Records contained in a dataset
↓

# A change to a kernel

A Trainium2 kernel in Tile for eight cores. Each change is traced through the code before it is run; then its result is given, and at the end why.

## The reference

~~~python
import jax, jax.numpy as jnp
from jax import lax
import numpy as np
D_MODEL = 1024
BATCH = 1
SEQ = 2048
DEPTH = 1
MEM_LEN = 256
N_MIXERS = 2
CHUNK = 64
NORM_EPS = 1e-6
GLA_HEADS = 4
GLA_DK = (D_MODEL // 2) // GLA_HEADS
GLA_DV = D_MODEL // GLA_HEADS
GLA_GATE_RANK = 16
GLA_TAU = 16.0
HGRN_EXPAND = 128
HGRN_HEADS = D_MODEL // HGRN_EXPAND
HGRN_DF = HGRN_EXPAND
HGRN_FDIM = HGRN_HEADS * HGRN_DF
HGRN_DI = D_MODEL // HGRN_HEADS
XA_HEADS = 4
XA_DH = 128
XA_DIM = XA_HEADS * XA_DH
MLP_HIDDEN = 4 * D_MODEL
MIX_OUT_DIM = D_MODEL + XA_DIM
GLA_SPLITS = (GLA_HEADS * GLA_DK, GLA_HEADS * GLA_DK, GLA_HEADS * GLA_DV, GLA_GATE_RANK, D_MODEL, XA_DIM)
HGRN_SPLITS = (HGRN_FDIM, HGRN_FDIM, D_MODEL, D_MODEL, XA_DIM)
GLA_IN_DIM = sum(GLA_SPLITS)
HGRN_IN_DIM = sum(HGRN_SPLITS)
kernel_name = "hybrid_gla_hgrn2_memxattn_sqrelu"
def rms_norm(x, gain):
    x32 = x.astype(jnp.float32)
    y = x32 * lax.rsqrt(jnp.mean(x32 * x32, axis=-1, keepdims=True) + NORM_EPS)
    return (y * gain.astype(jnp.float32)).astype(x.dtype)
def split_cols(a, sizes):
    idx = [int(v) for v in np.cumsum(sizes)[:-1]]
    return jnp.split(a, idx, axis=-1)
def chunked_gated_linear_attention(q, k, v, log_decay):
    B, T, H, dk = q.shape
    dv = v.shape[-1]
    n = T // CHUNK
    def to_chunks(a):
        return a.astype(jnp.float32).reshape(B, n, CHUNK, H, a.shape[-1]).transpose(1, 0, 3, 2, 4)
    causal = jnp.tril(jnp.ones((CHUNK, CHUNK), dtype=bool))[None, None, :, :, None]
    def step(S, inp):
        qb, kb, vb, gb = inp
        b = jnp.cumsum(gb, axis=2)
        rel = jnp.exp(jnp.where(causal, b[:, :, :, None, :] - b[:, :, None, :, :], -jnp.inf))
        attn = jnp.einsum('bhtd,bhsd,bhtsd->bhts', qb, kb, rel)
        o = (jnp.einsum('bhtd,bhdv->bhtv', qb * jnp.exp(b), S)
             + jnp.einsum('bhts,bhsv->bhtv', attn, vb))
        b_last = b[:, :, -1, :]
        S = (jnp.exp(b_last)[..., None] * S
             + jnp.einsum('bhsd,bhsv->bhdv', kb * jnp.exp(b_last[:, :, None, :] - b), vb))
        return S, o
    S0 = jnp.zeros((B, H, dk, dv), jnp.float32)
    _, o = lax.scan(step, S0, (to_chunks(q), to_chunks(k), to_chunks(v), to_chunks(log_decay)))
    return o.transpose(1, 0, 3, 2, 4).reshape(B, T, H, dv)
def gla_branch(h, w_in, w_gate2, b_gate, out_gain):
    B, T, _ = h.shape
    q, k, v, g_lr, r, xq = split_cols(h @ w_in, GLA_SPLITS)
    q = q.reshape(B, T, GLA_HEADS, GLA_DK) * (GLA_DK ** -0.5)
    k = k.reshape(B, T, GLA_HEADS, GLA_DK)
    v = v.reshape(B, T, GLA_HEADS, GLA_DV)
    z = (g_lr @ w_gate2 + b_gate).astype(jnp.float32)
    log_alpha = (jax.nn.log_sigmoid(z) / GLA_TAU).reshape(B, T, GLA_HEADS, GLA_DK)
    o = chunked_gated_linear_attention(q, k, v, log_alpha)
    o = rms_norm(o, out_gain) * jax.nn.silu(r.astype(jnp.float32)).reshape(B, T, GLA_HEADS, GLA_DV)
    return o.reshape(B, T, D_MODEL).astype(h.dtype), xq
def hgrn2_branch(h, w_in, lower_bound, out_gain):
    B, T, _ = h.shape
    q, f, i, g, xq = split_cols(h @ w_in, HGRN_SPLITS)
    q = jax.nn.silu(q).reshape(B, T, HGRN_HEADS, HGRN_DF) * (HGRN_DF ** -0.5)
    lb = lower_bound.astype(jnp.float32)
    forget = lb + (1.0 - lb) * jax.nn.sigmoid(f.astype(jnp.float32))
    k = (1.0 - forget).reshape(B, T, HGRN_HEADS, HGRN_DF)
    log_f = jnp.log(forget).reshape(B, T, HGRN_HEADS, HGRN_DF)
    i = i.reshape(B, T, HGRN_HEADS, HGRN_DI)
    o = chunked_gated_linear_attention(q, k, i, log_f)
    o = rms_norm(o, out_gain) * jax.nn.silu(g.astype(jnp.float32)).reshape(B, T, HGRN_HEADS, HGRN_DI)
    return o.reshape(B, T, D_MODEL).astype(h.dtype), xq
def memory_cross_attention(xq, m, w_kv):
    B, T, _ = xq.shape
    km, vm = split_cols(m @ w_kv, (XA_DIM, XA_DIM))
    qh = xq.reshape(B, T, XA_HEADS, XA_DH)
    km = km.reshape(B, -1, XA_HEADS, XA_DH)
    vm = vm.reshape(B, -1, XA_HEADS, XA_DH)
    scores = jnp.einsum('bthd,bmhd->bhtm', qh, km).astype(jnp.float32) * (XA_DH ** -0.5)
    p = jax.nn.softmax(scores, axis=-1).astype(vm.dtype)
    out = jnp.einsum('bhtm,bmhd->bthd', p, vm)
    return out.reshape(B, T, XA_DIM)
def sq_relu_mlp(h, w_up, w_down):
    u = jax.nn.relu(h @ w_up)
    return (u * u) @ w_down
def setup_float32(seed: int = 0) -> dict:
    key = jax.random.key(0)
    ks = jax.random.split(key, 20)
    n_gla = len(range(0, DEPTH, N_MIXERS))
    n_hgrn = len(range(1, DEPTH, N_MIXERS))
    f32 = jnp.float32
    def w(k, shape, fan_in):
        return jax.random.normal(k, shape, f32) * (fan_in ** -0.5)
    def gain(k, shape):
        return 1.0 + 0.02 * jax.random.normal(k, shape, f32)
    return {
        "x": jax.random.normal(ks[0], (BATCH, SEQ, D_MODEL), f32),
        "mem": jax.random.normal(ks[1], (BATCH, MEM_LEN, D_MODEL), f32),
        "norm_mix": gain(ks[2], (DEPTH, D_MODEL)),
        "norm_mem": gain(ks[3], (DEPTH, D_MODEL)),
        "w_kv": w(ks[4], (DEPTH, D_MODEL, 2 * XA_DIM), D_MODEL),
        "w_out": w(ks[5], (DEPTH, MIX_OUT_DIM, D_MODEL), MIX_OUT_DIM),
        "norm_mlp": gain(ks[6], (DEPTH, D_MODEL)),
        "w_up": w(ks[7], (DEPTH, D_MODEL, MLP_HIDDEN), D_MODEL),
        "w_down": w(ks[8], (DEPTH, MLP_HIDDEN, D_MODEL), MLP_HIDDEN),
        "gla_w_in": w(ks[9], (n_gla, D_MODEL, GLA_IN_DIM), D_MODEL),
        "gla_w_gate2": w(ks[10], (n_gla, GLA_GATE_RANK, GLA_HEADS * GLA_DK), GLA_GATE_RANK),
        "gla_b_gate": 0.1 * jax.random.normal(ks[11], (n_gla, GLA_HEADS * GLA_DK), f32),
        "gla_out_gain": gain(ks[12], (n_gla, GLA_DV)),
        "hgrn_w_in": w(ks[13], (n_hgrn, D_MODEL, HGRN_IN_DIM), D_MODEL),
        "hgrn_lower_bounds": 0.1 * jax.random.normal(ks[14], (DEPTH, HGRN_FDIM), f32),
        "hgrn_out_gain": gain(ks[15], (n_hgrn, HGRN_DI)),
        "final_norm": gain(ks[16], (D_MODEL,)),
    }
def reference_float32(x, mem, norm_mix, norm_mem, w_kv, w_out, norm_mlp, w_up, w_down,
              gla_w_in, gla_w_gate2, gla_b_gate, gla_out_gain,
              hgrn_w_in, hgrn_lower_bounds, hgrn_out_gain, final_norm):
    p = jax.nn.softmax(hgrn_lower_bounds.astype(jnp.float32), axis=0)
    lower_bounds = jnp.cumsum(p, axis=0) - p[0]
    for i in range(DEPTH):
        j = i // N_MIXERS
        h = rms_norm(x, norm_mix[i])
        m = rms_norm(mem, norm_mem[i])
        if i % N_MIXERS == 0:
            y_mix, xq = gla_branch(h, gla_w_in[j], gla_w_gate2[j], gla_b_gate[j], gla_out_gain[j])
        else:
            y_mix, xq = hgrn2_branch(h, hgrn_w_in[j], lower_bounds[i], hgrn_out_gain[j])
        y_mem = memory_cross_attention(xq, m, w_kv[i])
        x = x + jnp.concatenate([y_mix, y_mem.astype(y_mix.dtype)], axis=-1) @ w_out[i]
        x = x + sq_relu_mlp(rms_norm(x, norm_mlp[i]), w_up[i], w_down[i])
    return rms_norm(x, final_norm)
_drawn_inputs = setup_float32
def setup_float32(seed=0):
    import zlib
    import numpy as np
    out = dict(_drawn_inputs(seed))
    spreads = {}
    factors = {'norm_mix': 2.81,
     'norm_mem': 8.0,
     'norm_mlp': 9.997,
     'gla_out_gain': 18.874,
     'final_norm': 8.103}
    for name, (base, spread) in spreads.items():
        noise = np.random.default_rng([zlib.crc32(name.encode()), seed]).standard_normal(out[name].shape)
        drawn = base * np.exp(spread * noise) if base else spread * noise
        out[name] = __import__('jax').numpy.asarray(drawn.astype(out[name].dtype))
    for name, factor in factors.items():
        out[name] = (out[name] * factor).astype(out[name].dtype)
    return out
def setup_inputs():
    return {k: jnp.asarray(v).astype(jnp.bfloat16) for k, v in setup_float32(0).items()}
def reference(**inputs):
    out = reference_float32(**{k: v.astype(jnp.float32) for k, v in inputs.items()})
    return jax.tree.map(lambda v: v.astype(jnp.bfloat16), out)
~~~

↑

## What is needed
The answer should consist solely of the lines from the first line above through the one with "None, :, :, None]", both included, repeated exactly.

## Solution below
# A change to a kernel

A Trainium2 kernel in Tile for eight cores. Each change is traced through the code before it is run; then its result is given, and at the end why.

## The reference

~~~python
import jax, jax.numpy as jnp
from jax import lax
import numpy as np
D_MODEL = 1024
BATCH = 1
SEQ = 2048
DEPTH = 1
MEM_LEN = 256
N_MIXERS = 2
CHUNK = 64
NORM_EPS = 1e-6
GLA_HEADS = 4
GLA_DK = (D_MODEL // 2) // GLA_HEADS
GLA_DV = D_MODEL // GLA_HEADS
GLA_GATE_RANK = 16
GLA_TAU = 16.0
HGRN_EXPAND = 128
HGRN_HEADS = D_MODEL // HGRN_EXPAND
HGRN_DF = HGRN_EXPAND
HGRN_FDIM = HGRN_HEADS * HGRN_DF
HGRN_DI = D_MODEL // HGRN_HEADS
XA_HEADS = 4
XA_DH = 128
XA_DIM = XA_HEADS * XA_DH
MLP_HIDDEN = 4 * D_MODEL
MIX_OUT_DIM = D_MODEL + XA_DIM
GLA_SPLITS = (GLA_HEADS * GLA_DK, GLA_HEADS * GLA_DK, GLA_HEADS * GLA_DV, GLA_GATE_RANK, D_MODEL, XA_DIM)
HGRN_SPLITS = (HGRN_FDIM, HGRN_FDIM, D_MODEL, D_MODEL, XA_DIM)
GLA_IN_DIM = sum(GLA_SPLITS)
HGRN_IN_DIM = sum(HGRN_SPLITS)
kernel_name = "hybrid_gla_hgrn2_memxattn_sqrelu"
def rms_norm(x, gain):
    x32 = x.astype(jnp.float32)
    y = x32 * lax.rsqrt(jnp.mean(x32 * x32, axis=-1, keepdims=True) + NORM_EPS)
    return (y * gain.astype(jnp.float32)).astype(x.dtype)
def split_cols(a, sizes):
    idx = [int(v) for v in np.cumsum(sizes)[:-1]]
    return jnp.split(a, idx, axis=-1)
def chunked_gated_linear_attention(q, k, v, log_decay):
    B, T, H, dk = q.shape
    dv = v.shape[-1]
    n = T // CHUNK
    def to_chunks(a):
        return a.astype(jnp.float32).reshape(B, n, CHUNK, H, a.shape[-1]).transpose(1, 0, 3, 2, 4)
    causal = jnp.tril(jnp.ones((CHUNK, CHUNK), dtype=bool))[None, None, :, :, None]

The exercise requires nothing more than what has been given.